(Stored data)
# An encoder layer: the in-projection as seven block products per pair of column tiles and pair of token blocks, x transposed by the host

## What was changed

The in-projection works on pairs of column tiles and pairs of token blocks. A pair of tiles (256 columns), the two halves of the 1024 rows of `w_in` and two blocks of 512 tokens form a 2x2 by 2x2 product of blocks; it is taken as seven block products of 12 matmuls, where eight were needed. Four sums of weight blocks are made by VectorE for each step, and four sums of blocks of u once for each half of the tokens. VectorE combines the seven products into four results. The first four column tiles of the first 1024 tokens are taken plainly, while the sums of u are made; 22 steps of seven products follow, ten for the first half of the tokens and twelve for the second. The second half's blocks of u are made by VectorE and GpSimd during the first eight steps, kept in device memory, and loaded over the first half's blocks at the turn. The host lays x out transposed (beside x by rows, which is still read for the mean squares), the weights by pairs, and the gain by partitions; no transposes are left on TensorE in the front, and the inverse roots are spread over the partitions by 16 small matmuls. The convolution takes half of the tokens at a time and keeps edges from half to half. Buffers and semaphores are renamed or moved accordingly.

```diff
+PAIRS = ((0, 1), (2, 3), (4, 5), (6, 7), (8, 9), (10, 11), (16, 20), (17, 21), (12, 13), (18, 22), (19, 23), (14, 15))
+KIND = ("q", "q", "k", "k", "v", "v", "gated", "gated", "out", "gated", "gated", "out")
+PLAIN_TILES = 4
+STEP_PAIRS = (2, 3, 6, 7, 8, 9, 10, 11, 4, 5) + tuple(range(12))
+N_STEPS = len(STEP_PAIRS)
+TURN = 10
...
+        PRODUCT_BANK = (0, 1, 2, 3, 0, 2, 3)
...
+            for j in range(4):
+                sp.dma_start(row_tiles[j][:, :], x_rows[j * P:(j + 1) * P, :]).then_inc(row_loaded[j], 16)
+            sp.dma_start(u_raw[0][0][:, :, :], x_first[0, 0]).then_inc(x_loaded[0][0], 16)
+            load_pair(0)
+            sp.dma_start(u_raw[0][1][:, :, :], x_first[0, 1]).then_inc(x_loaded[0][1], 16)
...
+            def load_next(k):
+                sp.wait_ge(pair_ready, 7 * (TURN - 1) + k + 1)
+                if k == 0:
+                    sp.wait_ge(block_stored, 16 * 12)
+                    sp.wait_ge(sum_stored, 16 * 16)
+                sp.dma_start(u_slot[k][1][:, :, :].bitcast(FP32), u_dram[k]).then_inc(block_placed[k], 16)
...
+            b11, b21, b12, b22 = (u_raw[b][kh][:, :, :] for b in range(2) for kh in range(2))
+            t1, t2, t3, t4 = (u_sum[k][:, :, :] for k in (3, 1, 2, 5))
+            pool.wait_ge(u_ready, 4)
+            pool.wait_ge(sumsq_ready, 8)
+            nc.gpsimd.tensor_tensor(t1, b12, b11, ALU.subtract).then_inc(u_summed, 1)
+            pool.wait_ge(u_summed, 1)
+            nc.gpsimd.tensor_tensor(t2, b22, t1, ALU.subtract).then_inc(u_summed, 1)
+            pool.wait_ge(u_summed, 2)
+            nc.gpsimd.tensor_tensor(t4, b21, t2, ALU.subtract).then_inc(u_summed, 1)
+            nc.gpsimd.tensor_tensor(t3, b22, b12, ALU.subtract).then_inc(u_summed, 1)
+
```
==
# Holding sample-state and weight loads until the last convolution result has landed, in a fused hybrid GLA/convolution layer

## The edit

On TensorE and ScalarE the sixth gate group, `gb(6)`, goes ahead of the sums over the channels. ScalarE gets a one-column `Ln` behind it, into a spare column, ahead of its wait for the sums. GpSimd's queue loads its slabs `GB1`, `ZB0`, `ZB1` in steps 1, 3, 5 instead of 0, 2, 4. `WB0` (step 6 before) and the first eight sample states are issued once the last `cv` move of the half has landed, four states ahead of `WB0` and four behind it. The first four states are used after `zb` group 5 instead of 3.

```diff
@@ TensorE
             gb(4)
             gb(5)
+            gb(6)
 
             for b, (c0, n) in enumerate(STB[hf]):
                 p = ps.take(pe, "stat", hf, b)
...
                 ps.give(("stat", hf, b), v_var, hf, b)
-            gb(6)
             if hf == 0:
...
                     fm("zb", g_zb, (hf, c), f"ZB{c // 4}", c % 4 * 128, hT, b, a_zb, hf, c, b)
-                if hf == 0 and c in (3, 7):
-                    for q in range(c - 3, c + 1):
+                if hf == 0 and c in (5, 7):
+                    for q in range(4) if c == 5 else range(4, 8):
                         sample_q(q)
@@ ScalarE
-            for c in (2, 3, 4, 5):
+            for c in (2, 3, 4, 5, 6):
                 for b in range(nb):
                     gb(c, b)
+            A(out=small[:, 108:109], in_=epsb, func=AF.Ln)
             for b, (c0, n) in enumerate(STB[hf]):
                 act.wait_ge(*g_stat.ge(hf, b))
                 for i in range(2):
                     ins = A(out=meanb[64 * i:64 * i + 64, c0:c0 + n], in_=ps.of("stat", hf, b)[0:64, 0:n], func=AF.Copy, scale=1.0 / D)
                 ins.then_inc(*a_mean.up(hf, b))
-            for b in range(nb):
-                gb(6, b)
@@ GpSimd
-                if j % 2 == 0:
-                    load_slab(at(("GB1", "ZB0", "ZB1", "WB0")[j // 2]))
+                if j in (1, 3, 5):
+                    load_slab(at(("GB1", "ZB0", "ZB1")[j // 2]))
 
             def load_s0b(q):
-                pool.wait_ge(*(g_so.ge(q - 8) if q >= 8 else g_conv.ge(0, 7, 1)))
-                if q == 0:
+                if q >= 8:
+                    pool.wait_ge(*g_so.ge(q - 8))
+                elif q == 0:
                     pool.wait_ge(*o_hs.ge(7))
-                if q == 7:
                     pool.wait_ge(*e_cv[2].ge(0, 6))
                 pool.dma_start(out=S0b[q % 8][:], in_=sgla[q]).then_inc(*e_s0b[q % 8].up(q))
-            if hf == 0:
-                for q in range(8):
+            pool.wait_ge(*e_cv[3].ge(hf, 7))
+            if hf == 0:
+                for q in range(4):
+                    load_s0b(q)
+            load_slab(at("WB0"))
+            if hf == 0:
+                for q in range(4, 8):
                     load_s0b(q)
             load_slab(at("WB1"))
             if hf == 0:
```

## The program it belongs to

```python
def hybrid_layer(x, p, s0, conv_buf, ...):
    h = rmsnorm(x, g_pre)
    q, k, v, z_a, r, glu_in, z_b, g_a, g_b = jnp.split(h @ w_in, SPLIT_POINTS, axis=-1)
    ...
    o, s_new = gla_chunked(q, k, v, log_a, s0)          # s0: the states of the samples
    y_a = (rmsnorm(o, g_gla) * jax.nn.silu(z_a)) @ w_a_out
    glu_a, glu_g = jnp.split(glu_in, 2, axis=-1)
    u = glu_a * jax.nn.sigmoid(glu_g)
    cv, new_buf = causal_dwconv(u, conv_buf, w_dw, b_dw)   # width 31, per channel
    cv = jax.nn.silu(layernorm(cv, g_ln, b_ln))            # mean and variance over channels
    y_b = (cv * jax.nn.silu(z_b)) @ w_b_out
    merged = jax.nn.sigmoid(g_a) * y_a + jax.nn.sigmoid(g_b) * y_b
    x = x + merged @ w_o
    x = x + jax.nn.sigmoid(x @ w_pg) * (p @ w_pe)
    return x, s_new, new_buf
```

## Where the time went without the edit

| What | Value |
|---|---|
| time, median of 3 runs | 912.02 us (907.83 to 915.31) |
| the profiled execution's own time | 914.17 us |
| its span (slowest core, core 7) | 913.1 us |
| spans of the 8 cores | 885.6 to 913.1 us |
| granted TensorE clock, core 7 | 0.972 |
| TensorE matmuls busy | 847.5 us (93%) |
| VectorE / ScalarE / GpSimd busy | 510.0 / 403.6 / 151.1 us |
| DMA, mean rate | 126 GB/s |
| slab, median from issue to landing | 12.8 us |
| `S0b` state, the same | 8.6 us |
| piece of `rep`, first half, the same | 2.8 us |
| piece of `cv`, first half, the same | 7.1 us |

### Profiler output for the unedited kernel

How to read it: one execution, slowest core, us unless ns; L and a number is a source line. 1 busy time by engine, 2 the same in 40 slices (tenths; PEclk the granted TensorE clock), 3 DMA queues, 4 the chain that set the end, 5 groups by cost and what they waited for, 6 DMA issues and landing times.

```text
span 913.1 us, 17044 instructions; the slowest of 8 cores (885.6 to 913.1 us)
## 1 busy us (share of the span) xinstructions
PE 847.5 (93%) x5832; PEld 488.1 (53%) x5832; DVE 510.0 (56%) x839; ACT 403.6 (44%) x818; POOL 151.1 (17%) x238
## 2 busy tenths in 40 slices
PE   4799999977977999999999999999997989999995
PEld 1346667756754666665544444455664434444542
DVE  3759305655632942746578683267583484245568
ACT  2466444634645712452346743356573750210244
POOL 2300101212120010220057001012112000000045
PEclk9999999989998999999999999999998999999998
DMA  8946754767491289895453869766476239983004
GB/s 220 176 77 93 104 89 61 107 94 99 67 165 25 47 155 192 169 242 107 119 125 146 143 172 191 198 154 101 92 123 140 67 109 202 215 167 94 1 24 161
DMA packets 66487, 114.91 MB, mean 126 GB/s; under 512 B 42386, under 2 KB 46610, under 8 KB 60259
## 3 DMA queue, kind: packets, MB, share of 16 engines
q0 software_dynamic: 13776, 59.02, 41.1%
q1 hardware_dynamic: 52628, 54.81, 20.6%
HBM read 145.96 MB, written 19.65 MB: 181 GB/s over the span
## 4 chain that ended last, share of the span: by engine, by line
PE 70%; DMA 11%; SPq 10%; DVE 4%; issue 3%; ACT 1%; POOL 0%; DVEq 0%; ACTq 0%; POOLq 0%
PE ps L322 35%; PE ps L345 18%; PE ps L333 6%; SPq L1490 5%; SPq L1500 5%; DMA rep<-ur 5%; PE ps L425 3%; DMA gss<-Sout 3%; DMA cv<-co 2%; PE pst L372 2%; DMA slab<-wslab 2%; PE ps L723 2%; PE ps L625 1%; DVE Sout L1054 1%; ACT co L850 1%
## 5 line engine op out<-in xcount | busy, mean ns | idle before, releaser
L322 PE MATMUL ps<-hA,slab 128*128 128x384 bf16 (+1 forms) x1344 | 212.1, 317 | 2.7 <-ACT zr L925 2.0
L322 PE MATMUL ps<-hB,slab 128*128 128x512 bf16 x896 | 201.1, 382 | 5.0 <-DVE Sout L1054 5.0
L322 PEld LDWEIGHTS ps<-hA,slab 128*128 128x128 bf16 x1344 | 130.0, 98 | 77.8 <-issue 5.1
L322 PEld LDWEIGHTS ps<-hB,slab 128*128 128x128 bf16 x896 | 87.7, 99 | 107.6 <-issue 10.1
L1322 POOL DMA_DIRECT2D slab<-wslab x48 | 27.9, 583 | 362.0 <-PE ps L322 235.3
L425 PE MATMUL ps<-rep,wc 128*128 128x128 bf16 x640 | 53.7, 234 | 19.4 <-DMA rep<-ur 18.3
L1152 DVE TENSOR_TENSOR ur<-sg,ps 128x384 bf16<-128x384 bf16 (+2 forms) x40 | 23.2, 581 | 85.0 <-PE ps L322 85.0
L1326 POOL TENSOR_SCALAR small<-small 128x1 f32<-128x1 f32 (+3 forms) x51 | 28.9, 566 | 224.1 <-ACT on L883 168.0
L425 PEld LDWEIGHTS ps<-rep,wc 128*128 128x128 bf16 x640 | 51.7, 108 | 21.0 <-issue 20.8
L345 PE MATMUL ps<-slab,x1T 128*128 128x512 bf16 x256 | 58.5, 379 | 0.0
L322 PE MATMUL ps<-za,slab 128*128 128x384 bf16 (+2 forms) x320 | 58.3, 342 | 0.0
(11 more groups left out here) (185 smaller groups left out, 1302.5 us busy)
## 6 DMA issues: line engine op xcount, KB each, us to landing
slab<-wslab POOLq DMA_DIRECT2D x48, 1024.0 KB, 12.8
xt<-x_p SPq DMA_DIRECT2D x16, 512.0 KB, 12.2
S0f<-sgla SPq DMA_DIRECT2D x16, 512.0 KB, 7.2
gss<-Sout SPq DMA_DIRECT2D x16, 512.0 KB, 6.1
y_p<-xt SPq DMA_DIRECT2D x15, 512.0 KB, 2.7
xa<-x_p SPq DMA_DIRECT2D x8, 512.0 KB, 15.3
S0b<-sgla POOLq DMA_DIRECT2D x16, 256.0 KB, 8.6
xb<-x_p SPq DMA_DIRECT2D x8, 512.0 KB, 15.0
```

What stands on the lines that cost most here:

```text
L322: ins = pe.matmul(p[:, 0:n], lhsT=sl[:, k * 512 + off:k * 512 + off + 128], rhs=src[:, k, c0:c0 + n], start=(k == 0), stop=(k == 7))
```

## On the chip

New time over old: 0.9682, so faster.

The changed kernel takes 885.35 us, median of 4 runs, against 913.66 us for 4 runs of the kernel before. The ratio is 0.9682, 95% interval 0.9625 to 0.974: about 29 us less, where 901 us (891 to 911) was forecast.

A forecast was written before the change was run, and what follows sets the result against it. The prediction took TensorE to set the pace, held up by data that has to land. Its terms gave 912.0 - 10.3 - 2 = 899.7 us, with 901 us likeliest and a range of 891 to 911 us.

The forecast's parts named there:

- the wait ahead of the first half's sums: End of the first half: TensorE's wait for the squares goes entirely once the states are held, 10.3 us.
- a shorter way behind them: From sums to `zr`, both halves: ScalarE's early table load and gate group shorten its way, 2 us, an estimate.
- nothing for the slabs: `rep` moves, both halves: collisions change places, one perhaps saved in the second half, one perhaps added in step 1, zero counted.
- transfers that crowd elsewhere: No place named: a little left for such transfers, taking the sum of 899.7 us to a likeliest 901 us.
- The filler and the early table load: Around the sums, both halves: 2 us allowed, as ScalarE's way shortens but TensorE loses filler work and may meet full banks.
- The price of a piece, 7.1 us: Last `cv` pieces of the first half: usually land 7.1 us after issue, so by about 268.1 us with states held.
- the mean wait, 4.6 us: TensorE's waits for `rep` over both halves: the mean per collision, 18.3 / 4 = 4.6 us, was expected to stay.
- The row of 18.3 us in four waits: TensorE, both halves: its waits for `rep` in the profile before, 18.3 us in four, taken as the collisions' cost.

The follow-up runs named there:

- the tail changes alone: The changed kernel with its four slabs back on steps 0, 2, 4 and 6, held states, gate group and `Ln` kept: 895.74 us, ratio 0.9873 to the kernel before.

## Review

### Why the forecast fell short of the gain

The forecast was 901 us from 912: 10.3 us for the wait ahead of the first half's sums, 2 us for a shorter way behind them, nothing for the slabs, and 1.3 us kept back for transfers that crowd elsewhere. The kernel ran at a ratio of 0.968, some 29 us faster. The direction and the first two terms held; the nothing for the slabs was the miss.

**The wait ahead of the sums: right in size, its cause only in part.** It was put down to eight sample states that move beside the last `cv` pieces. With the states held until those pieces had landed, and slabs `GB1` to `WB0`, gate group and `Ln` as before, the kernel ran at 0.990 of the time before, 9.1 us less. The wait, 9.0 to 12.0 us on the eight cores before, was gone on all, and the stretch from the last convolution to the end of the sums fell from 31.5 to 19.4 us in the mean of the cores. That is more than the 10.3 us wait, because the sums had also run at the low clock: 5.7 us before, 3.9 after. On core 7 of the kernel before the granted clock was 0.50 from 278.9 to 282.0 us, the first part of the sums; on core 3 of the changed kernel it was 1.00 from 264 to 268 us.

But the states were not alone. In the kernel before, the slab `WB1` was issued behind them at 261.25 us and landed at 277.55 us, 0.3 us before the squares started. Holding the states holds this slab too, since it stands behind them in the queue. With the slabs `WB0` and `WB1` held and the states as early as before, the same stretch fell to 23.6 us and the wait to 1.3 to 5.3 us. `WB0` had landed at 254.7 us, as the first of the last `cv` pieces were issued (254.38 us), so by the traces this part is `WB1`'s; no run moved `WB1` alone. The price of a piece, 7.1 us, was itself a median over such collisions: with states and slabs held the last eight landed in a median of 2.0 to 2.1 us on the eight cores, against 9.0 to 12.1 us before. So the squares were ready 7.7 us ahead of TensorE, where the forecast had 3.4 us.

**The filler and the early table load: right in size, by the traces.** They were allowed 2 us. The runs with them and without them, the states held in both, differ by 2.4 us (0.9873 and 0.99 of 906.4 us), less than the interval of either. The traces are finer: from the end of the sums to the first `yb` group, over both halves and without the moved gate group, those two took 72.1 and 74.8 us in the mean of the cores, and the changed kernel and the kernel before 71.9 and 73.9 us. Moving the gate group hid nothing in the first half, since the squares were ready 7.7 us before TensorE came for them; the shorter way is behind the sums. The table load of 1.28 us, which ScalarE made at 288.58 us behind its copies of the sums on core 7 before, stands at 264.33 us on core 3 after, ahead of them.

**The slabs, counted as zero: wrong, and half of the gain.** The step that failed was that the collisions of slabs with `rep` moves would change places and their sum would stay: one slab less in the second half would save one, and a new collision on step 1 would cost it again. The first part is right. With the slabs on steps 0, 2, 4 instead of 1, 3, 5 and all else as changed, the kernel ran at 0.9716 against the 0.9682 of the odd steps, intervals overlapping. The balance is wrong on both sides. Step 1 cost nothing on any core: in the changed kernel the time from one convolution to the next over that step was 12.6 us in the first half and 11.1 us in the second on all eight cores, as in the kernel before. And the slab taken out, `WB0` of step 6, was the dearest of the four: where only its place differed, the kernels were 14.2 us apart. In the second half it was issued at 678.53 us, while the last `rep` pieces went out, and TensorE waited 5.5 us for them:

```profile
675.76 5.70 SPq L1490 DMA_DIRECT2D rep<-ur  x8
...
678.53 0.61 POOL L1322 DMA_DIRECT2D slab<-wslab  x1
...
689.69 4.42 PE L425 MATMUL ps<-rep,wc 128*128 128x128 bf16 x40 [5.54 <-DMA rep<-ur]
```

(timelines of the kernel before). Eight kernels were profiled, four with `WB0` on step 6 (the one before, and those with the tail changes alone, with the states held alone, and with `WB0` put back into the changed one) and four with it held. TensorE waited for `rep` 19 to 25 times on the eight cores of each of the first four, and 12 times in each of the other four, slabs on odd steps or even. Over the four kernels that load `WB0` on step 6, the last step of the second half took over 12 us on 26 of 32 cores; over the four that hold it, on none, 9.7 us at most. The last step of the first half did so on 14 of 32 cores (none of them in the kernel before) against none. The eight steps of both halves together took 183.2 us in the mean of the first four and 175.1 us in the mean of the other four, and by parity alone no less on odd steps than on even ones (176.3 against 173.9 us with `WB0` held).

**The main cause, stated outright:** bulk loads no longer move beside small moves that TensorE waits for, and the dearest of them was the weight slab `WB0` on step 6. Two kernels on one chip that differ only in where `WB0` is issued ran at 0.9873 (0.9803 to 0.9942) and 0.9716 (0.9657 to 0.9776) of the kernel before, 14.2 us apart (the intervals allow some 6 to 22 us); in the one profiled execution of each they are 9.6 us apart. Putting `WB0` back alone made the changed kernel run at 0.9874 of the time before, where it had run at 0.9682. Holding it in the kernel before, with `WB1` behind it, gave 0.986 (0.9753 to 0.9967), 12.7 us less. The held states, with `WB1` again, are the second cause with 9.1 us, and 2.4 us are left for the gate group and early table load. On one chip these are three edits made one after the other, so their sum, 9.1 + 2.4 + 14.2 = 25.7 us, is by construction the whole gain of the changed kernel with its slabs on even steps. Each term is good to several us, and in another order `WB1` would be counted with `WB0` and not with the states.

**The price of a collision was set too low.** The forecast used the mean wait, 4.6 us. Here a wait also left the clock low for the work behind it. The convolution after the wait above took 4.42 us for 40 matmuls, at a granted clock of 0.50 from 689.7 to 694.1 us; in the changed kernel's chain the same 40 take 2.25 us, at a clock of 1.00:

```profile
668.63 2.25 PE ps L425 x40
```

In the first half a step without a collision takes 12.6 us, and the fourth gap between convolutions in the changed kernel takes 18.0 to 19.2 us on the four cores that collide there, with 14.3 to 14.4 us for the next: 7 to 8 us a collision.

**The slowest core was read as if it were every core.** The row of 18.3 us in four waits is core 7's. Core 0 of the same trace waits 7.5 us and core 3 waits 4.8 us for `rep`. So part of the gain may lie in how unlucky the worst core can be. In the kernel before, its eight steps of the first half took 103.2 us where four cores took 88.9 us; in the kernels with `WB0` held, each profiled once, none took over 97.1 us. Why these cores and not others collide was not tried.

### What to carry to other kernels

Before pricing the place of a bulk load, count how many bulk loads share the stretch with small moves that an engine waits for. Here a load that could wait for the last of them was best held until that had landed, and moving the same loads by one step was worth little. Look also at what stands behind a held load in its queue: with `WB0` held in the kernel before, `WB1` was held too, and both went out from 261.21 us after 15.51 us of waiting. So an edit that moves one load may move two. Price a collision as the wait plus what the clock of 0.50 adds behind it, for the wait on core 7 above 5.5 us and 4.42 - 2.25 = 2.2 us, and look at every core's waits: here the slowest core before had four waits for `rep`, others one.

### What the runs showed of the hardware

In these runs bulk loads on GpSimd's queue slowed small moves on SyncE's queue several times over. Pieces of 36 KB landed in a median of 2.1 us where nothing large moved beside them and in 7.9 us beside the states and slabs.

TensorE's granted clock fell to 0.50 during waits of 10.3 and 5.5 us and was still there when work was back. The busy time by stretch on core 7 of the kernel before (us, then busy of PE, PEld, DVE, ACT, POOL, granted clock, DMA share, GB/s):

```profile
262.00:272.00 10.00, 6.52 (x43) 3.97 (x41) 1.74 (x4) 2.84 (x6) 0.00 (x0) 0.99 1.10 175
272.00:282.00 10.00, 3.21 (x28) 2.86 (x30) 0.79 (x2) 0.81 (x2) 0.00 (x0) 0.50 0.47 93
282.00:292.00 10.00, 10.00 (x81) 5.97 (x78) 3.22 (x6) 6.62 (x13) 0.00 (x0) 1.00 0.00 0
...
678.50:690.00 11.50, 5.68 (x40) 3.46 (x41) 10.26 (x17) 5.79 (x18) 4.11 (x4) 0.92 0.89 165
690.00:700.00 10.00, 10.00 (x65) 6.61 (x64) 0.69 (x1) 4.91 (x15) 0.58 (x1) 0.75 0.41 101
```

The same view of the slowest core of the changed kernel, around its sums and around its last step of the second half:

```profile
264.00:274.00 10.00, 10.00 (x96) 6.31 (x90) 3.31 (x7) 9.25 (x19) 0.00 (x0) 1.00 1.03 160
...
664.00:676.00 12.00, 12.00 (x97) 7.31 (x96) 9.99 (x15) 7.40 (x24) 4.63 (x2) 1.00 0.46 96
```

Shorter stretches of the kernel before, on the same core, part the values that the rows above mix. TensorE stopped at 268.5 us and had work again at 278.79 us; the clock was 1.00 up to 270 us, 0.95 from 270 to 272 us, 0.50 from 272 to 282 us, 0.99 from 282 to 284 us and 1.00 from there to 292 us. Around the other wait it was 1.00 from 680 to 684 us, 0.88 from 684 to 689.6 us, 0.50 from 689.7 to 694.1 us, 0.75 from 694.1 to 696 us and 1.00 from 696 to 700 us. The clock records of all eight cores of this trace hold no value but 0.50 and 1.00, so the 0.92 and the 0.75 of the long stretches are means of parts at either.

- [What is needed]
Search the entries above for the string "issues". Copy each line that holds it.

- [Output of the task]
How to read it: one execution, slowest core, us unless ns; L and a number is a source line. 1 busy time by engine, 2 the same in 40 slices (tenths; PEclk the granted TensorE clock), 3 DMA queues, 4 the chain that set the end, 5 groups by cost and what they waited for, 6 DMA issues and landing times.
## 6 DMA issues: line engine op xcount, KB each, us to landing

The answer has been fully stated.